▸ EXERCISE AIM:
If a line in the listing carries the word "unit", return a copy of that line.

▸ PROVIDED DATA:
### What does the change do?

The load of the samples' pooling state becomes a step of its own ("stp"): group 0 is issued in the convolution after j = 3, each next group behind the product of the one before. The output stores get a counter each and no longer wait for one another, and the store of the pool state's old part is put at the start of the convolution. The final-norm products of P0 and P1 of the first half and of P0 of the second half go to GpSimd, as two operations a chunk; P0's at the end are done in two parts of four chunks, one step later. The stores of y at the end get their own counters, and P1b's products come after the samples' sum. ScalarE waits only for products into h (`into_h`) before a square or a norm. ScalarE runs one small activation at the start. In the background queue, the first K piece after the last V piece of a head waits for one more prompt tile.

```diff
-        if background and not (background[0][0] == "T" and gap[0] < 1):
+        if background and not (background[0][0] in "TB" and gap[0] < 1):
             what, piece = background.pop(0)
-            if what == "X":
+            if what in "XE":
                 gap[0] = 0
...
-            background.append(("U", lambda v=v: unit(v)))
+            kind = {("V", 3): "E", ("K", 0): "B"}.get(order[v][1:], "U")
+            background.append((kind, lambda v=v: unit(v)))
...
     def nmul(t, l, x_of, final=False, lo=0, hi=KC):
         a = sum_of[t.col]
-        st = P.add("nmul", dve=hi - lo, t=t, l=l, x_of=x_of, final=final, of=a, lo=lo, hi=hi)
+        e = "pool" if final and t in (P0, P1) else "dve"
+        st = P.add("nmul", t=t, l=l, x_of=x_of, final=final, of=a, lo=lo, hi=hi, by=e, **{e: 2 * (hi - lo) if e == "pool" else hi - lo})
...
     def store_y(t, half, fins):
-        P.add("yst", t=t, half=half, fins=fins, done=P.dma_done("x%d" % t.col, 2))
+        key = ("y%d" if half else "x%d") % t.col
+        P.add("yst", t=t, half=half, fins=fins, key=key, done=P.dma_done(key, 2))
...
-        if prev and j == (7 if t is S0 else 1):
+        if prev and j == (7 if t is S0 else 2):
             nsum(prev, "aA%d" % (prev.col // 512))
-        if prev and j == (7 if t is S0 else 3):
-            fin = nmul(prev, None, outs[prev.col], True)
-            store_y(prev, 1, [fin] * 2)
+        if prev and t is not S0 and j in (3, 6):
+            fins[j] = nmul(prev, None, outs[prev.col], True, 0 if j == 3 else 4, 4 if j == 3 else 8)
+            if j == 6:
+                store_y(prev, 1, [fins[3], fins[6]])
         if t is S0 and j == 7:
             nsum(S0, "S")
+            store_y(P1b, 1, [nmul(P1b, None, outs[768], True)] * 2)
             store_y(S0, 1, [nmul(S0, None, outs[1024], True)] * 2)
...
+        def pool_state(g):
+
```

▸ ANSWER TO THIS EXERCISE:
-            background.append(("U", lambda v=v: unit(v)))
+            background.append((kind, lambda v=v: unit(v)))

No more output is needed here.